Start of Source material
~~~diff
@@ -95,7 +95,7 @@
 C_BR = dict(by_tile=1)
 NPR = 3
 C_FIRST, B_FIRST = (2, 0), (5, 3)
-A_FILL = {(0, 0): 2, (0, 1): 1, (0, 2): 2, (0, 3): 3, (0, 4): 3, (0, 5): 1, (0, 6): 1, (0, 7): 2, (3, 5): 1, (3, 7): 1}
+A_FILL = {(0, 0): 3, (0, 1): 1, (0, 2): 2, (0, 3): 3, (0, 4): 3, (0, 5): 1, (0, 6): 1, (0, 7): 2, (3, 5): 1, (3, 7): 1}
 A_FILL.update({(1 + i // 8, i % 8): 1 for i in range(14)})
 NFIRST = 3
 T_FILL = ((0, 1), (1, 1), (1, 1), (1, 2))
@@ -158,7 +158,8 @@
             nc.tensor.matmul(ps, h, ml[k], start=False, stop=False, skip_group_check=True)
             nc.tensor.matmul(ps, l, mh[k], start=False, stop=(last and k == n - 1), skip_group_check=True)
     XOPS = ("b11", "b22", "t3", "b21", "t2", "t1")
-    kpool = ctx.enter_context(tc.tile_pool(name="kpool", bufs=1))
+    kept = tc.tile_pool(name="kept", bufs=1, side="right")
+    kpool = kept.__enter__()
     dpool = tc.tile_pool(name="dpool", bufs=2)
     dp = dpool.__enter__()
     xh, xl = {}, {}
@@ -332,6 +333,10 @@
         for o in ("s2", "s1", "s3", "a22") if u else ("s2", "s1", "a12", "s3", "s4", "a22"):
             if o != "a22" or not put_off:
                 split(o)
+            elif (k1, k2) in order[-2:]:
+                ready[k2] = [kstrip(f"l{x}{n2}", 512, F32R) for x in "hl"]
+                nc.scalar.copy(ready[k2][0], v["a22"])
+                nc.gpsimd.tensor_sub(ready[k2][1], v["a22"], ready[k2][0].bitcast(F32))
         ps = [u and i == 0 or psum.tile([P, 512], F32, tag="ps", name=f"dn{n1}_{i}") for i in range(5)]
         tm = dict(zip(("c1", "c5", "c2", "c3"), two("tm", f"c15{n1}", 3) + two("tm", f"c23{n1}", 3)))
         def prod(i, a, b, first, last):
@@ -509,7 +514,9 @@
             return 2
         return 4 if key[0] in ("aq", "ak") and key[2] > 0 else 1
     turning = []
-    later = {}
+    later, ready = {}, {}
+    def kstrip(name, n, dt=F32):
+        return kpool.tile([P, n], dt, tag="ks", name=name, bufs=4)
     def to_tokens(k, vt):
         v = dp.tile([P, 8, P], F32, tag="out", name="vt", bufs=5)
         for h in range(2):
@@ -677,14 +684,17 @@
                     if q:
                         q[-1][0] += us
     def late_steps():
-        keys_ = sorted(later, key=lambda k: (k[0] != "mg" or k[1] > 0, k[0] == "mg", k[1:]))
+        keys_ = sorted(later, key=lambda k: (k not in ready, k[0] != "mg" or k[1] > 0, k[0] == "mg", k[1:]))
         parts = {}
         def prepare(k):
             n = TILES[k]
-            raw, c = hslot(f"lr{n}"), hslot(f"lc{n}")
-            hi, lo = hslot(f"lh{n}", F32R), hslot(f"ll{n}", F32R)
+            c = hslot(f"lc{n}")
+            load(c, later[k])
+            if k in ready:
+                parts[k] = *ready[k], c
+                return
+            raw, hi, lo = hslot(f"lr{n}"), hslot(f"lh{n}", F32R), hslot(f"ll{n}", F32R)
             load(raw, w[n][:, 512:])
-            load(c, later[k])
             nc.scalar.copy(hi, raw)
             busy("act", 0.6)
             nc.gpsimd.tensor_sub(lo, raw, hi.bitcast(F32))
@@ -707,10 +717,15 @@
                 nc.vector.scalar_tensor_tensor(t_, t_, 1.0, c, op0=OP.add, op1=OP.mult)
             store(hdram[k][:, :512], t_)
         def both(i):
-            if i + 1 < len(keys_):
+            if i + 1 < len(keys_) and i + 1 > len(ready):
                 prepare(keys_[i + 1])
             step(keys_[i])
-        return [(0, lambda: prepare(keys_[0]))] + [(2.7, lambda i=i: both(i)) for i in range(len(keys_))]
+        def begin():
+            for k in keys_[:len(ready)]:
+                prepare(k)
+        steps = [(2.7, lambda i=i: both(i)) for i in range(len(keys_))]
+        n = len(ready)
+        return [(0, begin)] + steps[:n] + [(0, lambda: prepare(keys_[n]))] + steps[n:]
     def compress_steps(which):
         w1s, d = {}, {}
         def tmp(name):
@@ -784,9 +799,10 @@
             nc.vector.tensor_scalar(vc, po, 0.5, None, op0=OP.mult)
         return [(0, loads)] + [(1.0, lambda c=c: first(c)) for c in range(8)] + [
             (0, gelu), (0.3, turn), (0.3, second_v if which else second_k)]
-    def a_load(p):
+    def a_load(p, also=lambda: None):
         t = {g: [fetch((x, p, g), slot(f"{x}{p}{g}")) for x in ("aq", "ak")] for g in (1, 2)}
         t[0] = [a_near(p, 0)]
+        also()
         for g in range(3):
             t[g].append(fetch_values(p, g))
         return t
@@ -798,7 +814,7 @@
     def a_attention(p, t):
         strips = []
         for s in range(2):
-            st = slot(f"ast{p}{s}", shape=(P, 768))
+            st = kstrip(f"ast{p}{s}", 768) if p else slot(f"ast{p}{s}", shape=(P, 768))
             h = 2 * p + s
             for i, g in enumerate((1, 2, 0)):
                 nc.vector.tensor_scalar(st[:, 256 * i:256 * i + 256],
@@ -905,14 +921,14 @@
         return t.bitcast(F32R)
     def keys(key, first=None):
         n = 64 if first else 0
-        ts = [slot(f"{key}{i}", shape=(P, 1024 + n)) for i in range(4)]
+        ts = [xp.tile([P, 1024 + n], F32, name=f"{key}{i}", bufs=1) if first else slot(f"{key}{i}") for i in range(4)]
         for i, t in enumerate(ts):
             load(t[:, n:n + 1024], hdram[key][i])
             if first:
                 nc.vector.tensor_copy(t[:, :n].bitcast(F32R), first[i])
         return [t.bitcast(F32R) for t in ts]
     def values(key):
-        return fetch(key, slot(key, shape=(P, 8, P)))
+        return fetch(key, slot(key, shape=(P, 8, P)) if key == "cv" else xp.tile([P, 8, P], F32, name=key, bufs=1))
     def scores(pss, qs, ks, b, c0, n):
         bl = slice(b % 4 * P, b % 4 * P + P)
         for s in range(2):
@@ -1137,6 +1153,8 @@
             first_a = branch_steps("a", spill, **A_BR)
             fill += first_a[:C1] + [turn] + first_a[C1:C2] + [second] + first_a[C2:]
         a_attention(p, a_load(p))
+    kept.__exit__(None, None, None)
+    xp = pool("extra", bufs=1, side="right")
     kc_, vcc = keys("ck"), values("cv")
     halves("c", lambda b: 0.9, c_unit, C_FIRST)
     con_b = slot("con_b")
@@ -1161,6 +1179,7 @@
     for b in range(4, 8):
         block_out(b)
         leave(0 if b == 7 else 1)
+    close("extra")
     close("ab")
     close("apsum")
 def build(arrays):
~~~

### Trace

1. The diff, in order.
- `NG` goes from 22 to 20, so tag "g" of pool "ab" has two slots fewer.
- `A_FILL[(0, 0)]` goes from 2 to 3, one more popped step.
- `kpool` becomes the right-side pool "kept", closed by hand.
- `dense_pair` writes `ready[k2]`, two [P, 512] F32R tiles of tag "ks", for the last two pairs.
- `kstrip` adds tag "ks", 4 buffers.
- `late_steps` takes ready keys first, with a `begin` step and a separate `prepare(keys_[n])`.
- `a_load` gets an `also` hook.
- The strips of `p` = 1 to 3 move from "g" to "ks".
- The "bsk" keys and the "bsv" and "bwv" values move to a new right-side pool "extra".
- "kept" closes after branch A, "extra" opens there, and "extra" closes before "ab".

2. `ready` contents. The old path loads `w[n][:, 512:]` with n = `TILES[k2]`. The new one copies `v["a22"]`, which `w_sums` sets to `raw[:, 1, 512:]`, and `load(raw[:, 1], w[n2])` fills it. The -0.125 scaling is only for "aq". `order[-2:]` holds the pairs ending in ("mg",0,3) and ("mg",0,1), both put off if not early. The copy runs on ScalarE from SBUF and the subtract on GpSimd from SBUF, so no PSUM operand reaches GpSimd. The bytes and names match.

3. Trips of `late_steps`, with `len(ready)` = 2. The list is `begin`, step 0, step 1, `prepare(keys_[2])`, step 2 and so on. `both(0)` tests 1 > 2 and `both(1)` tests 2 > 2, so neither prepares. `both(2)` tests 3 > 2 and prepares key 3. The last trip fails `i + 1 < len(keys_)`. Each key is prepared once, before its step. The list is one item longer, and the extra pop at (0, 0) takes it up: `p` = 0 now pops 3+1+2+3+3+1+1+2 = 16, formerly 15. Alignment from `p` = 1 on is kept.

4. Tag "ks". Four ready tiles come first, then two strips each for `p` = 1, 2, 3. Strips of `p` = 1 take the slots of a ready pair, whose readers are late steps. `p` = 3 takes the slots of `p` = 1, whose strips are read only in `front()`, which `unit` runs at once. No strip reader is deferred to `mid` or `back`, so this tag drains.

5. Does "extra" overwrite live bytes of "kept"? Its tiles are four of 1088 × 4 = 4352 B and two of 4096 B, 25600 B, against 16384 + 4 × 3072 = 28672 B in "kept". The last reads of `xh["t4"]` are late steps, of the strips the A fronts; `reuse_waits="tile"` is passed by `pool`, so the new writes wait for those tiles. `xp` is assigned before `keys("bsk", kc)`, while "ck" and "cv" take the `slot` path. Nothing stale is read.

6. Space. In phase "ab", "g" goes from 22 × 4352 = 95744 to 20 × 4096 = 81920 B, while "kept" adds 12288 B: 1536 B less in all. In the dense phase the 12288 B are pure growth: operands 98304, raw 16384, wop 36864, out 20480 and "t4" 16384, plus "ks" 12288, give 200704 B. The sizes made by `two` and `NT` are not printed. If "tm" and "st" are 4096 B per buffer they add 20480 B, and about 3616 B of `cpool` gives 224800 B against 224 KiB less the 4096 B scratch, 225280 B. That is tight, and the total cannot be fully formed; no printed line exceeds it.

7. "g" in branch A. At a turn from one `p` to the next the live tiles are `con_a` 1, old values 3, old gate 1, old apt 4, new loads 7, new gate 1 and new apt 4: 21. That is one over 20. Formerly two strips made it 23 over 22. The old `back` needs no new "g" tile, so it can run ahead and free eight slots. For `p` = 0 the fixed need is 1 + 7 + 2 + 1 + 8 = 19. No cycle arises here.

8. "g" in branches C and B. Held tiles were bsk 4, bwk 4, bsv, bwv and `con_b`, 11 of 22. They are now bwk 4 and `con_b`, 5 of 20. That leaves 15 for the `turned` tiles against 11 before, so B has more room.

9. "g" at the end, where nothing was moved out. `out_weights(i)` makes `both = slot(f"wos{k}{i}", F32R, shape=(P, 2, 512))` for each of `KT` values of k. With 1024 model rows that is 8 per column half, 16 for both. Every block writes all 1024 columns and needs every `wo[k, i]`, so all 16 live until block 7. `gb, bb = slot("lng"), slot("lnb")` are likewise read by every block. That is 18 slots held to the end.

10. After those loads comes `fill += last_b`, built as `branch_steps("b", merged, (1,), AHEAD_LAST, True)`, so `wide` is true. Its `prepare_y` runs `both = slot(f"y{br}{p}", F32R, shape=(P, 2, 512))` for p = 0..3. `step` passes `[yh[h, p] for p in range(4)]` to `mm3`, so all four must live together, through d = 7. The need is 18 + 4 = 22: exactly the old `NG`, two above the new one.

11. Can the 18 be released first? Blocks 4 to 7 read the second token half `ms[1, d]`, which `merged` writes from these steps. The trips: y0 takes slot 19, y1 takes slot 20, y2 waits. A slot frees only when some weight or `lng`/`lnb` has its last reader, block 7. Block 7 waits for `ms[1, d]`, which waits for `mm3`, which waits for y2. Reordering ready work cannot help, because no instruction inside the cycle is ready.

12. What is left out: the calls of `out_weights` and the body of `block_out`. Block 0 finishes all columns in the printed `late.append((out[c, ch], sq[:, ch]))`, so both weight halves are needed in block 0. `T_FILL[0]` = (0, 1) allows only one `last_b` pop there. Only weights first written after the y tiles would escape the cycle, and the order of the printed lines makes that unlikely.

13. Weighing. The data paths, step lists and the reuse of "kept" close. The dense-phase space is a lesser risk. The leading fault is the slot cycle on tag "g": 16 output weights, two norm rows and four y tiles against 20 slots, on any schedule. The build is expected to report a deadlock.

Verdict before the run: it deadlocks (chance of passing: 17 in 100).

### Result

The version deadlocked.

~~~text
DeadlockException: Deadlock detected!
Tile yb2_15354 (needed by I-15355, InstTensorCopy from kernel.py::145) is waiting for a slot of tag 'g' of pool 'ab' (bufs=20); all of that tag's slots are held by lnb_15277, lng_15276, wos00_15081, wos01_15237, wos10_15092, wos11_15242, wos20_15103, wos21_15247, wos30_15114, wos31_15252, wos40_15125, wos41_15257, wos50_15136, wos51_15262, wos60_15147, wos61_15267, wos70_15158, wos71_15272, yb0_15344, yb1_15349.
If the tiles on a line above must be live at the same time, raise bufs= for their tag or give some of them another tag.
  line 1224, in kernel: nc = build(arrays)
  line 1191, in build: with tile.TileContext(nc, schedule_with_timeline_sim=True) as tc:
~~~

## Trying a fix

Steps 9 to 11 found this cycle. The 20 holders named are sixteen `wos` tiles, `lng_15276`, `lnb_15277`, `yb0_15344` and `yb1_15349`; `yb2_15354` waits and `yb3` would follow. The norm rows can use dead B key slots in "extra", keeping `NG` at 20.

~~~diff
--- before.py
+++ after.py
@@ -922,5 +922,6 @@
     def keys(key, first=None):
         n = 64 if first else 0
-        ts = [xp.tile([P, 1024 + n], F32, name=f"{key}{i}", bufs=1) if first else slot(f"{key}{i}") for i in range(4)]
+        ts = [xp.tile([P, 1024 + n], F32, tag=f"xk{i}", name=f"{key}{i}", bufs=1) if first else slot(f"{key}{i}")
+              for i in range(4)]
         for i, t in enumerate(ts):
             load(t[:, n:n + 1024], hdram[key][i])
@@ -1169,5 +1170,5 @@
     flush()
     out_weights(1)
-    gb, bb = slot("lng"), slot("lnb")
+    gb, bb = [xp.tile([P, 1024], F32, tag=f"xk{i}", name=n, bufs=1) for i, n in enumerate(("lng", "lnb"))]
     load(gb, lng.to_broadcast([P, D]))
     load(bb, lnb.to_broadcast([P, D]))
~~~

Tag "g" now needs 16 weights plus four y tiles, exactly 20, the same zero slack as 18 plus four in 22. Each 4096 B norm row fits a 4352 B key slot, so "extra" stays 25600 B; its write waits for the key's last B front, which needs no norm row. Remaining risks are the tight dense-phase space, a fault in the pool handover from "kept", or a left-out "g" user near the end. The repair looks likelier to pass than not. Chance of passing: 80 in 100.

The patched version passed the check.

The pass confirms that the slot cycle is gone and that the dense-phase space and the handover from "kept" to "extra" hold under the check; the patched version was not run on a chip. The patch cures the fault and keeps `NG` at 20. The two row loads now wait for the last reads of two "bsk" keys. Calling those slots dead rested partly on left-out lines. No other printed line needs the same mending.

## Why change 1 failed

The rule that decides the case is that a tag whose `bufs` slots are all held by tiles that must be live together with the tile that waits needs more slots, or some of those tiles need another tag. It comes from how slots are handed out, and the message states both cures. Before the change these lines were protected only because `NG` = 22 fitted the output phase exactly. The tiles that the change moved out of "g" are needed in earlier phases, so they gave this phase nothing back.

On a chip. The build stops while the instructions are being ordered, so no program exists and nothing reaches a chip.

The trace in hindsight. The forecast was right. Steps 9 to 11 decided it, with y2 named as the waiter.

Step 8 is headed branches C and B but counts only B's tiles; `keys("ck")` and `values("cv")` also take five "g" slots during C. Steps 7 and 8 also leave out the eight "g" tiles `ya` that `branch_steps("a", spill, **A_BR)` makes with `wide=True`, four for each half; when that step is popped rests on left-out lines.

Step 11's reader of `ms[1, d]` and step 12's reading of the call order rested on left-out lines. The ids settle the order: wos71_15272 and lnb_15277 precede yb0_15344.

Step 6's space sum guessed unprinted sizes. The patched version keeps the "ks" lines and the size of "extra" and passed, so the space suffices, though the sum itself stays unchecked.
End of Source material
Exercise objective
Everything above from the line containing "DeadlockException: Deadlock detected!" down to the line containing "line 1191, in" is to be transcribed exactly, with both of those lines included and nothing else added.

Result
DeadlockException: Deadlock detected!
Tile yb2_15354 (needed by I-15355, InstTensorCopy from kernel.py::145) is waiting for a slot of tag 'g' of pool 'ab' (bufs=20); all of that tag's slots are held by lnb_15277, lng_15276, wos00_15081, wos01_15237, wos10_15092, wos11_15242, wos20_15103, wos21_15247, wos30_15114, wos31_15252, wos40_15125, wos41_15257, wos50_15136, wos51_15262, wos60_15147, wos61_15267, wos70_15158, wos71_15272, yb0_15344, yb1_15349.
If the tiles on a line above must be live at the same time, raise bufs= for their tag or give some of them another tag.
  line 1224, in kernel: nc = build(arrays)
  line 1191, in build: with tile.TileContext(nc, schedule_with_timeline_sim=True) as tc:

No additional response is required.